Task to carry out. Look through the data below and show every line that includes "shift".

(Records from a collection)
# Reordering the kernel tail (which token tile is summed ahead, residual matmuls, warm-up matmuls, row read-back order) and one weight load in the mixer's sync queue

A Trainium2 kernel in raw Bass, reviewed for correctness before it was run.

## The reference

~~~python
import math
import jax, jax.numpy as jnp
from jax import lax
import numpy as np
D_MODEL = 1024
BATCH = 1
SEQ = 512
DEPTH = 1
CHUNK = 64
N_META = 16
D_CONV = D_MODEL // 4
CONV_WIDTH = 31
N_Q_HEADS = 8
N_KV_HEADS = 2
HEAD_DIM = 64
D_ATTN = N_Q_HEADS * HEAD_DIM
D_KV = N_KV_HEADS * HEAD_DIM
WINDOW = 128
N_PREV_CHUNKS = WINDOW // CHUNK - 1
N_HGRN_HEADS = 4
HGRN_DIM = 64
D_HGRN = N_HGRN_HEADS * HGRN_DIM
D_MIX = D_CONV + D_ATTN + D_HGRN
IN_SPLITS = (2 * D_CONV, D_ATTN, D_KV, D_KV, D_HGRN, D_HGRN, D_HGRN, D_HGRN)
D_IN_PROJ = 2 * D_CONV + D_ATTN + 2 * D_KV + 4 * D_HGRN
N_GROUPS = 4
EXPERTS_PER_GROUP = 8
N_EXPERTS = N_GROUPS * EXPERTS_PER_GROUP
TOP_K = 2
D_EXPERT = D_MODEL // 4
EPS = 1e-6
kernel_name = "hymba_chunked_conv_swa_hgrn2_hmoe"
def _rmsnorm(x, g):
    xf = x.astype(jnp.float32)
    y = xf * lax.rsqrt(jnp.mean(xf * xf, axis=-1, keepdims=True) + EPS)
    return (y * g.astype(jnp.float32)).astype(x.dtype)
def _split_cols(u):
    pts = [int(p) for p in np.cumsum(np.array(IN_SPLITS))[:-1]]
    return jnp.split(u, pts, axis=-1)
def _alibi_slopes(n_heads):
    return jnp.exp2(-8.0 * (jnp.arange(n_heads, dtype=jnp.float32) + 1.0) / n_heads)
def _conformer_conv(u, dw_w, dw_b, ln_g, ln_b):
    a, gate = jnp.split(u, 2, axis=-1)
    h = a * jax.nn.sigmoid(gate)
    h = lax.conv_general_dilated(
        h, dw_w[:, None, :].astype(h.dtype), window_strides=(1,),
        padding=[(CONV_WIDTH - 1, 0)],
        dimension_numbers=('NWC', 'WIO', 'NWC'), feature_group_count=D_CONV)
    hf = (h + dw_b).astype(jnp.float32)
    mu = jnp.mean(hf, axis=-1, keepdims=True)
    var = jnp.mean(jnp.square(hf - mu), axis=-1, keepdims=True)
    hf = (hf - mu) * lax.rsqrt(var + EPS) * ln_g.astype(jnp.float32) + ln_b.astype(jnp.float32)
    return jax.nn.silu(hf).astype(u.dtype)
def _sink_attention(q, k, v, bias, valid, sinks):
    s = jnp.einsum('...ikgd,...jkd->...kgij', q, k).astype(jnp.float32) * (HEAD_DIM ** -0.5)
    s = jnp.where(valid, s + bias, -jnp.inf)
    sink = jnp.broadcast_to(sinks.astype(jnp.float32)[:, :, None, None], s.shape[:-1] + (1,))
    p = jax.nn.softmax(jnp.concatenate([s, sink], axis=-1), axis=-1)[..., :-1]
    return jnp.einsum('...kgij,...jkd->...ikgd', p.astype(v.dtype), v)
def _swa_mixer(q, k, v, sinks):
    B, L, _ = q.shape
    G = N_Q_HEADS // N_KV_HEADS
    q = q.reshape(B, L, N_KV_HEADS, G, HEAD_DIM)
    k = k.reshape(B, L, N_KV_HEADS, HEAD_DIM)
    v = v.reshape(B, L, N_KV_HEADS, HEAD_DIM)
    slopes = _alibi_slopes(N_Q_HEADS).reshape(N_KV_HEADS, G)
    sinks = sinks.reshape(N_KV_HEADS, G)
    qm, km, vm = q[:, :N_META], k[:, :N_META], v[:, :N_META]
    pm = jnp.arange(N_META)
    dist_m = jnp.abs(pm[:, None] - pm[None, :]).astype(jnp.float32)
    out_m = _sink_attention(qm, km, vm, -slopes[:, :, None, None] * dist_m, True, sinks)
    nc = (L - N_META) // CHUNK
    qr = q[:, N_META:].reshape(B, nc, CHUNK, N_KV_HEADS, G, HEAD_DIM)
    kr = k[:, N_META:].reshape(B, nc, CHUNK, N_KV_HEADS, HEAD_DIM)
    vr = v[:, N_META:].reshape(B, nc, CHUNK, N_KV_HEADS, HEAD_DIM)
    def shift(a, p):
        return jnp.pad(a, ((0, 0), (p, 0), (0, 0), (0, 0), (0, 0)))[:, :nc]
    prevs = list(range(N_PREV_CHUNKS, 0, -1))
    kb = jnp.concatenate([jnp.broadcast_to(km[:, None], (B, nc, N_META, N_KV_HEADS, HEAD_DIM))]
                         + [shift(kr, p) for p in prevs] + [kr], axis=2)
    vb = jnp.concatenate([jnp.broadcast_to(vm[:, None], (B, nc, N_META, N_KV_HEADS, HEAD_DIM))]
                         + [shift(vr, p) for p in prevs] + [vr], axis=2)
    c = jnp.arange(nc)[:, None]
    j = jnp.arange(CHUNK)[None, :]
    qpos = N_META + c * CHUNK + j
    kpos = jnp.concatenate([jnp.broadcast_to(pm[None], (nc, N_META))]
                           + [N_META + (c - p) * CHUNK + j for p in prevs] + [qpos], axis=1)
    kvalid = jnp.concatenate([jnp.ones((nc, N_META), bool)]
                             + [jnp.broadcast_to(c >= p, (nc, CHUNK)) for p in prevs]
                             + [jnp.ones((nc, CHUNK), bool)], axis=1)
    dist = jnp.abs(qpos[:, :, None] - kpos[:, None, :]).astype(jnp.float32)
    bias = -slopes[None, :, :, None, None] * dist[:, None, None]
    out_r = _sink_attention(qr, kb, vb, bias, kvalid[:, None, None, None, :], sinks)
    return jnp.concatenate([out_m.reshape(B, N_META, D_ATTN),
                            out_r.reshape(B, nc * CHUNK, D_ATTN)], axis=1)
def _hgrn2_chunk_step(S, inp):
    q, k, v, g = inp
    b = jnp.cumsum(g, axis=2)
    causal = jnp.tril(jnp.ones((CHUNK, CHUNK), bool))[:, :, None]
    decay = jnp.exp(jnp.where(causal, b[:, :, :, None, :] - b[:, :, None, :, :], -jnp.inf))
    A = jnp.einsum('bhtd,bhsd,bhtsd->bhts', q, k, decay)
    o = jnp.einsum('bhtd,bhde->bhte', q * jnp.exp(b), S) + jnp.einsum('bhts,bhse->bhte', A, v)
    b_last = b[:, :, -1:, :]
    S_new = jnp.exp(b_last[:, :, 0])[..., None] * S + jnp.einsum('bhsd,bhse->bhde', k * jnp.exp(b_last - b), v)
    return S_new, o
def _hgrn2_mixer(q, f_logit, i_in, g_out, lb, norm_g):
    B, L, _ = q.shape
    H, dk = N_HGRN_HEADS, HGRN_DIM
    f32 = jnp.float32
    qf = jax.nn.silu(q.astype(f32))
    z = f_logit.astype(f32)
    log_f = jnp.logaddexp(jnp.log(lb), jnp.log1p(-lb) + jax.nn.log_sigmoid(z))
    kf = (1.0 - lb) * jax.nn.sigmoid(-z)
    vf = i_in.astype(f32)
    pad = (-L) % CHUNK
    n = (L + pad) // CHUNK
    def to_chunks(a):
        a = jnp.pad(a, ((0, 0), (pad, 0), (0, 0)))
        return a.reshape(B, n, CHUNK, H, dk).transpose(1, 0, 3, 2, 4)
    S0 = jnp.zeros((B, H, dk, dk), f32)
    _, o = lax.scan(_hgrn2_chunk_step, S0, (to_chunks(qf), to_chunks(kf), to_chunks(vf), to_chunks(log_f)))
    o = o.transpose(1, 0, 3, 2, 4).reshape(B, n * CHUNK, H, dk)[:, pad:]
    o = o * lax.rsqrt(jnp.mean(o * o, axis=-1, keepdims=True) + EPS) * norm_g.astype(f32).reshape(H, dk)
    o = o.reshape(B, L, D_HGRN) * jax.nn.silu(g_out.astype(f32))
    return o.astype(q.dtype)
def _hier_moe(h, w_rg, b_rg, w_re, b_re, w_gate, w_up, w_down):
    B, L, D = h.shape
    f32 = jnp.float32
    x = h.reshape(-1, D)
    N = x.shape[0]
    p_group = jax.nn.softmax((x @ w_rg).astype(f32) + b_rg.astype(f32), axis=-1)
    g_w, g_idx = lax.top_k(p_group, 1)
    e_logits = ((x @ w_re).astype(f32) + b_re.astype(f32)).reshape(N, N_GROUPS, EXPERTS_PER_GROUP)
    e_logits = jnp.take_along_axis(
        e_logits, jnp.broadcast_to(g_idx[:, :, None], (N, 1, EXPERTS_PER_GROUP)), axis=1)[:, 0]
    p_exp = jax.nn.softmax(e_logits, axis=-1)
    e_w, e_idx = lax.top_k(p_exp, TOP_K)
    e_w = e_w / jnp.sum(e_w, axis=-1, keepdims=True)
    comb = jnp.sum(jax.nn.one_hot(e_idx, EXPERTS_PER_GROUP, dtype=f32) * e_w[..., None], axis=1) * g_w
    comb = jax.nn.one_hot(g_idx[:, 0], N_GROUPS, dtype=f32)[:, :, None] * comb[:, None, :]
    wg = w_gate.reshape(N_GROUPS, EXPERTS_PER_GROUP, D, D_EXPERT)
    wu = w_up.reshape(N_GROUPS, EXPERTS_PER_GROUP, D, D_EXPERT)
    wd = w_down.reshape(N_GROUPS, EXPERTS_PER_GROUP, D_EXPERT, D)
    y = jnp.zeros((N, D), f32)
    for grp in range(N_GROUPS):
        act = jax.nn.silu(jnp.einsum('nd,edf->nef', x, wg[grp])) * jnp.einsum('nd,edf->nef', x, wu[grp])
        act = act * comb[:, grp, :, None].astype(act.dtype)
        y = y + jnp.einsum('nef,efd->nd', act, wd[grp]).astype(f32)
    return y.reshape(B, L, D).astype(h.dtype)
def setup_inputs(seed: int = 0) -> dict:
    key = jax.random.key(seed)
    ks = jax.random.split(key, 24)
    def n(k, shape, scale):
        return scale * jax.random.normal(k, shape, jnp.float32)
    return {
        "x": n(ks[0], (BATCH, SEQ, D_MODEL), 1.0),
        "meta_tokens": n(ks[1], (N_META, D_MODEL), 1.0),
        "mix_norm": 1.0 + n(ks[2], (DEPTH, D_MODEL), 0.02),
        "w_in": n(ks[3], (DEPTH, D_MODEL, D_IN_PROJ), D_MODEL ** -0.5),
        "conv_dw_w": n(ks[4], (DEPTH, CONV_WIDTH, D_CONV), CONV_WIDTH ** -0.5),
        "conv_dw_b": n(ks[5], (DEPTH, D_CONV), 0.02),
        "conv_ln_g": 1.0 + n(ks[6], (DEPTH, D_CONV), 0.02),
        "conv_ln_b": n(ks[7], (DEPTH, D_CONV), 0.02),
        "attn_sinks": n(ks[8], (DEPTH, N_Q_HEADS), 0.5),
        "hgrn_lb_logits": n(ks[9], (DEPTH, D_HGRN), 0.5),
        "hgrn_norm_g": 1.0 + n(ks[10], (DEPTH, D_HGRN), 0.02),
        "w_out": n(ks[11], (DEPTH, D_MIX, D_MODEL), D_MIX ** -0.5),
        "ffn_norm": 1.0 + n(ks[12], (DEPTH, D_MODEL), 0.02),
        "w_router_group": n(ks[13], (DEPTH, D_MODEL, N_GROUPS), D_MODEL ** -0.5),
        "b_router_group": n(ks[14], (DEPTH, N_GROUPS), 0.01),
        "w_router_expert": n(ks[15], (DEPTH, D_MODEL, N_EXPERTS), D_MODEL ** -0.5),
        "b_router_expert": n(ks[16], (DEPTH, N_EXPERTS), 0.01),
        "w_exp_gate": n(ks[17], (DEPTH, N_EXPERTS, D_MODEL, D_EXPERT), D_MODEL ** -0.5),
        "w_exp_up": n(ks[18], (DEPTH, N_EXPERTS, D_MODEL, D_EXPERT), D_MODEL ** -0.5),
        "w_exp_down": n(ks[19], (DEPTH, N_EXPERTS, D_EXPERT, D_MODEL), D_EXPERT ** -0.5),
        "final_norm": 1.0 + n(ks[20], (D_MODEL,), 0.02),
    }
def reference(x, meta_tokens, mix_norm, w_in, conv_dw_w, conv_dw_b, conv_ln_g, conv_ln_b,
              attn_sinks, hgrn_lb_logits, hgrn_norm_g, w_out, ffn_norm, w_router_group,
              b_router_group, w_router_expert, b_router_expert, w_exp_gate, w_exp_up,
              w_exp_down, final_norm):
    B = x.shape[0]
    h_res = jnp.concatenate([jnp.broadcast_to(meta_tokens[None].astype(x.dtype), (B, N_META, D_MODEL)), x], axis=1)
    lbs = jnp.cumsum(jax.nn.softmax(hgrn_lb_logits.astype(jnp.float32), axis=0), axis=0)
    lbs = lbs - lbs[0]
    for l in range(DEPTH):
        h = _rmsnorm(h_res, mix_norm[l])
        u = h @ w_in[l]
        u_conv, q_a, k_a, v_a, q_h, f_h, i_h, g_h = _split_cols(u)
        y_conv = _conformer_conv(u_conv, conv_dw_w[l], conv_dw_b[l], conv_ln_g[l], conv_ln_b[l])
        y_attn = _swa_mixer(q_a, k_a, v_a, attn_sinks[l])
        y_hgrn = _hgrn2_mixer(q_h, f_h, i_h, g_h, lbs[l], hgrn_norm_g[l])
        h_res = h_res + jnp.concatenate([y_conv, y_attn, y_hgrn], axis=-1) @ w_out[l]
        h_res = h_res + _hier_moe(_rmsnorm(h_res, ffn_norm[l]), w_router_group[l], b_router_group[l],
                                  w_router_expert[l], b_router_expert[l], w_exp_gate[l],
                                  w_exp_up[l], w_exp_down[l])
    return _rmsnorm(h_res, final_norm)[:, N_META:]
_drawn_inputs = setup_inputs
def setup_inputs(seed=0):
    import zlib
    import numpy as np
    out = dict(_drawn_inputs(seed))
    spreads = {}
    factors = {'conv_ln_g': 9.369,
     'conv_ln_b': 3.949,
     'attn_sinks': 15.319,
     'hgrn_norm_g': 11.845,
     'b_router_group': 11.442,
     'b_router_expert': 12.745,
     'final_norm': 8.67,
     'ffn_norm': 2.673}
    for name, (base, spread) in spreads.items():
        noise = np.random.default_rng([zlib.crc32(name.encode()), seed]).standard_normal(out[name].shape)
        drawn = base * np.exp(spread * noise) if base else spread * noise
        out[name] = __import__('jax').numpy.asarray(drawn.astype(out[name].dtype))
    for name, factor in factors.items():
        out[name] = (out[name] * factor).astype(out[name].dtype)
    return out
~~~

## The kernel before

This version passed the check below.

Task answer.
    def shift(a, p):
                         + [shift(kr, p) for p in prevs] + [kr], axis=2)
                         + [shift(vr, p) for p in prevs] + [vr], axis=2)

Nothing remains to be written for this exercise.